═══ RECORDS PROVIDED
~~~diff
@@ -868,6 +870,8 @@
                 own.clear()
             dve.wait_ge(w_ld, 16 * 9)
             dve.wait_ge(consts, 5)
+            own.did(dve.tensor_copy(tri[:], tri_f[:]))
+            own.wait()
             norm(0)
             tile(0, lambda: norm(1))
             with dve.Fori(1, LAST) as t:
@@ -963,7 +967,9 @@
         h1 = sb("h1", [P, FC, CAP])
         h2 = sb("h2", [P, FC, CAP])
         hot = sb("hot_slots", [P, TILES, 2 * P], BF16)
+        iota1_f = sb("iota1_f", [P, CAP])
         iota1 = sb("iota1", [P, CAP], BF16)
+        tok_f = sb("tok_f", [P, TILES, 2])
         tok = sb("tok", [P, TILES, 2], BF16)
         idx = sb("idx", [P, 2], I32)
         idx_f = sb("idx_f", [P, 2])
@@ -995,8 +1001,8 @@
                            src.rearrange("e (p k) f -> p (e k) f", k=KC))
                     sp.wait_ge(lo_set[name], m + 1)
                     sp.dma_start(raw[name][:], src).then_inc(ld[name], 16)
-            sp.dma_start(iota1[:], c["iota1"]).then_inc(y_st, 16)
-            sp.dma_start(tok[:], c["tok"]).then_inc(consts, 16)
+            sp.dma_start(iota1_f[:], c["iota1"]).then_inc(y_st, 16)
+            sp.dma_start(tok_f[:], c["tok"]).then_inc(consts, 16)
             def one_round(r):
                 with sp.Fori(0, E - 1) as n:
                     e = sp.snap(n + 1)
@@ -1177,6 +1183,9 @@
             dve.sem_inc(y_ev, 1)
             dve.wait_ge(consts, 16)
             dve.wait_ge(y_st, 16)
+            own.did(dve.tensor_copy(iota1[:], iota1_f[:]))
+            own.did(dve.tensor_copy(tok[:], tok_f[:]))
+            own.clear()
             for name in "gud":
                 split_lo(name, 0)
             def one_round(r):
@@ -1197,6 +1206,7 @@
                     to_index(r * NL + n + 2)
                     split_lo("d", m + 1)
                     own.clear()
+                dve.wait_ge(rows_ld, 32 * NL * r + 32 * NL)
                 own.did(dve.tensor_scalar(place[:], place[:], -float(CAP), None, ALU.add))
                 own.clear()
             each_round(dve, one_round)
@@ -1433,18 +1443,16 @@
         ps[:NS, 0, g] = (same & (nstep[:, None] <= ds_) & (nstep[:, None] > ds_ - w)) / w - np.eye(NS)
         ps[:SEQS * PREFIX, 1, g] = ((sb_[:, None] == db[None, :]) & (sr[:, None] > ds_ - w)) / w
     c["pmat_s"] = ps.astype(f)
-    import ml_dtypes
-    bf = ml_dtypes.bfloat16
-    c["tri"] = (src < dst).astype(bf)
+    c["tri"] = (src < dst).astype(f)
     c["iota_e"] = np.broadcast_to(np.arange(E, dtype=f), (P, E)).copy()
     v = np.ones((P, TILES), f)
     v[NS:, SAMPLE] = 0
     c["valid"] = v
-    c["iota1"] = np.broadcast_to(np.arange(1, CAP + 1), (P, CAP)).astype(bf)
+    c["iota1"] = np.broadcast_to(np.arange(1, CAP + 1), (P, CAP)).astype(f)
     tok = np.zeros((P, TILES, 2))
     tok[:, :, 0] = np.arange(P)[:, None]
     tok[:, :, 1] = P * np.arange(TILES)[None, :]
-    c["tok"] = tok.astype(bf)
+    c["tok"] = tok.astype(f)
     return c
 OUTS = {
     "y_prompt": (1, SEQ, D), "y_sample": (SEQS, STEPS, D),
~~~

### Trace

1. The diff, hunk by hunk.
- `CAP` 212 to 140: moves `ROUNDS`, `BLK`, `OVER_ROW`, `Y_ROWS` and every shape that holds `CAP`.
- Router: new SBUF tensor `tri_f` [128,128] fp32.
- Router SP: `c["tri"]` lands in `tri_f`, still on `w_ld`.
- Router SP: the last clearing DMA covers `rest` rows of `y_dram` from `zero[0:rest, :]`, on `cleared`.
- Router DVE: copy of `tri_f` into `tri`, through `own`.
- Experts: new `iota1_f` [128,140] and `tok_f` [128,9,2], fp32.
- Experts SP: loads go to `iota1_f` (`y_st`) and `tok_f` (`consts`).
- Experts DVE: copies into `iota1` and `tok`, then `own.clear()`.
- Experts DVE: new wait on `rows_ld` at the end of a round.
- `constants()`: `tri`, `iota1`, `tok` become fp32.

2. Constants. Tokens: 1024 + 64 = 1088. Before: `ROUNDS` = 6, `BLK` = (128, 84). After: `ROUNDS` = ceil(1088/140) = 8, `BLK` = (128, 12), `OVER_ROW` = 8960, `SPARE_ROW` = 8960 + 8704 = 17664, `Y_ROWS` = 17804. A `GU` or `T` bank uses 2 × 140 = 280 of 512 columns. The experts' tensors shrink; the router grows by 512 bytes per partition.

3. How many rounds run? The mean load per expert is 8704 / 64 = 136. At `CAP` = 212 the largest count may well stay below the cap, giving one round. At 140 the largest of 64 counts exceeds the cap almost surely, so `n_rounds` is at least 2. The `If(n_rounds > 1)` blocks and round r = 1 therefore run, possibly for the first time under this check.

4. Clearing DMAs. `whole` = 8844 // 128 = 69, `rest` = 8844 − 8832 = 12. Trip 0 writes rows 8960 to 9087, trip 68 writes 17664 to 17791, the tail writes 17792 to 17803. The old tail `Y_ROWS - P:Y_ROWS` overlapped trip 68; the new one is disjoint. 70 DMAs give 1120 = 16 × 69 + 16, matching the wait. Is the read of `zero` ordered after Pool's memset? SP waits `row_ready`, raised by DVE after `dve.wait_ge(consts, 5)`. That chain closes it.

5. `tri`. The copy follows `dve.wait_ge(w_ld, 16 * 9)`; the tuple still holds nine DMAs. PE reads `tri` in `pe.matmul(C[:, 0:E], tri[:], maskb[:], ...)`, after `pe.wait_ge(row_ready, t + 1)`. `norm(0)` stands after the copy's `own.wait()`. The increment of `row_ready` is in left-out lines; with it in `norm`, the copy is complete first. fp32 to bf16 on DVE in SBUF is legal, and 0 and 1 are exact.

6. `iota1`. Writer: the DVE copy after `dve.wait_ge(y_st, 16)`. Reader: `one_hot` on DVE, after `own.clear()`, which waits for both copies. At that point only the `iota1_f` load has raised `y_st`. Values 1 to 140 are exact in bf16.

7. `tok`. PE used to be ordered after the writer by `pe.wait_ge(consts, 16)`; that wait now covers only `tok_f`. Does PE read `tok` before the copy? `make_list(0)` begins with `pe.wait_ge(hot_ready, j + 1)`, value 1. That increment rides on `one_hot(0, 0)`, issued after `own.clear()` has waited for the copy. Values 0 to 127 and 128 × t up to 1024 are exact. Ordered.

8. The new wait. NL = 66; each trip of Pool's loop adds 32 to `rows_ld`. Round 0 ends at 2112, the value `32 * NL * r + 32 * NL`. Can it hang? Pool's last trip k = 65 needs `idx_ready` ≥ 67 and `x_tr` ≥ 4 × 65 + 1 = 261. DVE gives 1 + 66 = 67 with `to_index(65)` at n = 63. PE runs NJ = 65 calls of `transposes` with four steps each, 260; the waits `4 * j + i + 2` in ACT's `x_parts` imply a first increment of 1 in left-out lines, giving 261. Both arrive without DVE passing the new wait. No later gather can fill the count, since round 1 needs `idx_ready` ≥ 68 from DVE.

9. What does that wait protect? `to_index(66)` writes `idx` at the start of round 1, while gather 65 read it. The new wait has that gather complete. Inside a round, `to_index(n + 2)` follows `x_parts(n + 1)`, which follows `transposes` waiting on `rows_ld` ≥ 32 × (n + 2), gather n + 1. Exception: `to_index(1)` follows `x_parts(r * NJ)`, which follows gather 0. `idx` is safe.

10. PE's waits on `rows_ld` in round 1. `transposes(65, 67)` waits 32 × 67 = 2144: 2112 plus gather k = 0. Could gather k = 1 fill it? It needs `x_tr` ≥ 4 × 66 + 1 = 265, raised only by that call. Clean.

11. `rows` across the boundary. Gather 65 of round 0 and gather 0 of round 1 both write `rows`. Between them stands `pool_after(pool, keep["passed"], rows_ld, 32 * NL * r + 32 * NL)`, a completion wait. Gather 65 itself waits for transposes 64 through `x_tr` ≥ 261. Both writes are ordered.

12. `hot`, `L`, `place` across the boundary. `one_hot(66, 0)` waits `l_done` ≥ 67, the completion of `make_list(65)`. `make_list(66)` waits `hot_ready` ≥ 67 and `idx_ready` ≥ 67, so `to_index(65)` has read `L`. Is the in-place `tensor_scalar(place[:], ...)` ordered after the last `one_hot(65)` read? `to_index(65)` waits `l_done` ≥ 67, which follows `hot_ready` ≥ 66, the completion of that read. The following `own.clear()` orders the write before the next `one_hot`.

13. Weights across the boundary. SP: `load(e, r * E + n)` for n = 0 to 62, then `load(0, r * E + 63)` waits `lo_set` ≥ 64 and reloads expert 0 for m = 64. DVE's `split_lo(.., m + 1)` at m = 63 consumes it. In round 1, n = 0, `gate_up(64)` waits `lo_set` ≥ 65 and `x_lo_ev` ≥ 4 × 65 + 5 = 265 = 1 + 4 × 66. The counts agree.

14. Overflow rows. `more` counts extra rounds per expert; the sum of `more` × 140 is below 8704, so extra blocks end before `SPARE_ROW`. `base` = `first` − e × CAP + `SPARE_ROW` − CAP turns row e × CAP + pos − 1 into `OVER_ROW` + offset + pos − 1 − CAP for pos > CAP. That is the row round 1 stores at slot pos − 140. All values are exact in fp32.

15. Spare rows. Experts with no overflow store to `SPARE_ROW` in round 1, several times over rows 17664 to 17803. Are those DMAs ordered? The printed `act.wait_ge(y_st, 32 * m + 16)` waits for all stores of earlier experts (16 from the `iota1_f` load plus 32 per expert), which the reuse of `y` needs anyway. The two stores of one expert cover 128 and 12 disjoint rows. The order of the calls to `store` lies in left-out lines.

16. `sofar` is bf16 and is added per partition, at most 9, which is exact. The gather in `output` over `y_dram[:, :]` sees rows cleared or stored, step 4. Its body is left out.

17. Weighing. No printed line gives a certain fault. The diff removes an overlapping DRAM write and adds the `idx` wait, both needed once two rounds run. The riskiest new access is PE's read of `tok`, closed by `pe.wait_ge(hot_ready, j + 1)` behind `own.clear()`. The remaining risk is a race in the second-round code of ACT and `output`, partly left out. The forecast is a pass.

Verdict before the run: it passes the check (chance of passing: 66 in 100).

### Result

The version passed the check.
══════
═══ RECORDS PROVIDED
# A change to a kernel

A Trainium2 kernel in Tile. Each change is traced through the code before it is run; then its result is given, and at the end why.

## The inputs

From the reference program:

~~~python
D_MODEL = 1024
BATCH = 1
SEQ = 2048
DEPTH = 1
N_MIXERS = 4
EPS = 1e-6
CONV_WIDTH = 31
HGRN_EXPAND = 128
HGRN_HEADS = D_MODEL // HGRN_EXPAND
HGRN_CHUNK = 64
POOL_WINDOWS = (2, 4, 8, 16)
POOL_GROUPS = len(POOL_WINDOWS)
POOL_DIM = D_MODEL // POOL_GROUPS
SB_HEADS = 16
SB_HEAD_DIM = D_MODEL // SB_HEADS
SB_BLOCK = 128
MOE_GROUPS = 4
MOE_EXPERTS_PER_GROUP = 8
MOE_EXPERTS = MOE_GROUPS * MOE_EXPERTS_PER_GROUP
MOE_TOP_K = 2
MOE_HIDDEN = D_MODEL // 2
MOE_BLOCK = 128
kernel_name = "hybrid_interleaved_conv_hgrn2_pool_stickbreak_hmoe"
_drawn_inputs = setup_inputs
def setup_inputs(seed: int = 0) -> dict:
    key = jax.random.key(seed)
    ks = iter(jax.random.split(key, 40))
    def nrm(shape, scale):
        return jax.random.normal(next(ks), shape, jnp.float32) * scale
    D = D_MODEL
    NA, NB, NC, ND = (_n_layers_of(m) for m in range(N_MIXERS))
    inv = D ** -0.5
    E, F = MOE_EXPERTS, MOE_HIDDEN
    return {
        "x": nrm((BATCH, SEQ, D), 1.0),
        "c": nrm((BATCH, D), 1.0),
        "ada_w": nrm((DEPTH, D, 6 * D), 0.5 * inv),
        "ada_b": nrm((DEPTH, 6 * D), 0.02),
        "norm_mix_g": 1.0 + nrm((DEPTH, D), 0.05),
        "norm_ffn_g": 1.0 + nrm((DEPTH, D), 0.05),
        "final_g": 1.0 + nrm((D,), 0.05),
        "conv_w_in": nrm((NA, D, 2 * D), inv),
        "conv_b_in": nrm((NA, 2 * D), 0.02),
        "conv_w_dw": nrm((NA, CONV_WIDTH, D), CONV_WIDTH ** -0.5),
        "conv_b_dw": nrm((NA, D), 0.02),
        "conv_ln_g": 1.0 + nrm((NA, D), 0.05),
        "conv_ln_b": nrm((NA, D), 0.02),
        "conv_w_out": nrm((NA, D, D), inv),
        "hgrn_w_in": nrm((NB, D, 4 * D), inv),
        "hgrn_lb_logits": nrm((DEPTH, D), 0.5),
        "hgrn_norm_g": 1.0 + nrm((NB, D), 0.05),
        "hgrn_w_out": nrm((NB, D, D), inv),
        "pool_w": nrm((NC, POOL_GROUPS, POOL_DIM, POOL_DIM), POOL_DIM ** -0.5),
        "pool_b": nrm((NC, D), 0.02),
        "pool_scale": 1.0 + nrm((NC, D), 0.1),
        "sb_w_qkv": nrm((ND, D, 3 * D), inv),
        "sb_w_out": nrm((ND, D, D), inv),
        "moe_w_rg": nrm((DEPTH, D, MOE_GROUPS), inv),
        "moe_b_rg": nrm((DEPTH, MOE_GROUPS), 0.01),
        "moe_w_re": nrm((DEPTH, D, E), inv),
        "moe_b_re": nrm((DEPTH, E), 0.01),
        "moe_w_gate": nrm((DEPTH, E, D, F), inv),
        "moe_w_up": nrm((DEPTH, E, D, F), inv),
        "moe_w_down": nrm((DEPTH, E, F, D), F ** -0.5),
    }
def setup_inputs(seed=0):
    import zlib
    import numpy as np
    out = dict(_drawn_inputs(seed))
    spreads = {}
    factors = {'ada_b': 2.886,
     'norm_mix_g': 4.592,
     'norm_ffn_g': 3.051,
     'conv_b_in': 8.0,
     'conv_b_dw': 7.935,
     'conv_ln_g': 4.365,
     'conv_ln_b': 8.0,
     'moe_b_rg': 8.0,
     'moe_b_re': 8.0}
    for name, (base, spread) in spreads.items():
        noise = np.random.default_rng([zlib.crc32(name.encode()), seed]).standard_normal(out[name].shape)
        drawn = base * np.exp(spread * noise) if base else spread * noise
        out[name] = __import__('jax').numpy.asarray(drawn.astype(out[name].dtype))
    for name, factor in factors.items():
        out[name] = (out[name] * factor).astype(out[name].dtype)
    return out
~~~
══════
◆ **THE TASK**:
Take the line above containing "to 140: moves", the line containing "2. Constants. Tokens: 1024", and all lines in between, and copy them exactly without anything else.

◆ **SOLVED EXERCISE**:
- `CAP` 212 to 140: moves `ROUNDS`, `BLK`, `OVER_ROW`, `Y_ROWS` and every shape that holds `CAP`.
- Router: new SBUF tensor `tri_f` [128,128] fp32.
- Router SP: `c["tri"]` lands in `tri_f`, still on `w_ld`.
- Router SP: the last clearing DMA covers `rest` rows of `y_dram` from `zero[0:rest, :]`, on `cleared`.
- Router DVE: copy of `tri_f` into `tri`, through `own`.
- Experts: new `iota1_f` [128,140] and `tok_f` [128,9,2], fp32.
- Experts SP: loads go to `iota1_f` (`y_st`) and `tok_f` (`consts`).
- Experts DVE: copies into `iota1` and `tok`, then `own.clear()`.
- Experts DVE: new wait on `rows_ld` at the end of a round.
- `constants()`: `tri`, `iota1`, `tok` become fp32.

2. Constants. Tokens: 1024 + 64 = 1088. Before: `ROUNDS` = 6, `BLK` = (128, 84). After: `ROUNDS` = ceil(1088/140) = 8, `BLK` = (128, 12), `OVER_ROW` = 8960, `SPARE_ROW` = 8960 + 8704 = 17664, `Y_ROWS` = 17804. A `GU` or `T` bank uses 2 × 140 = 280 of 512 columns. The experts' tensors shrink; the router grows by 512 bytes per partition.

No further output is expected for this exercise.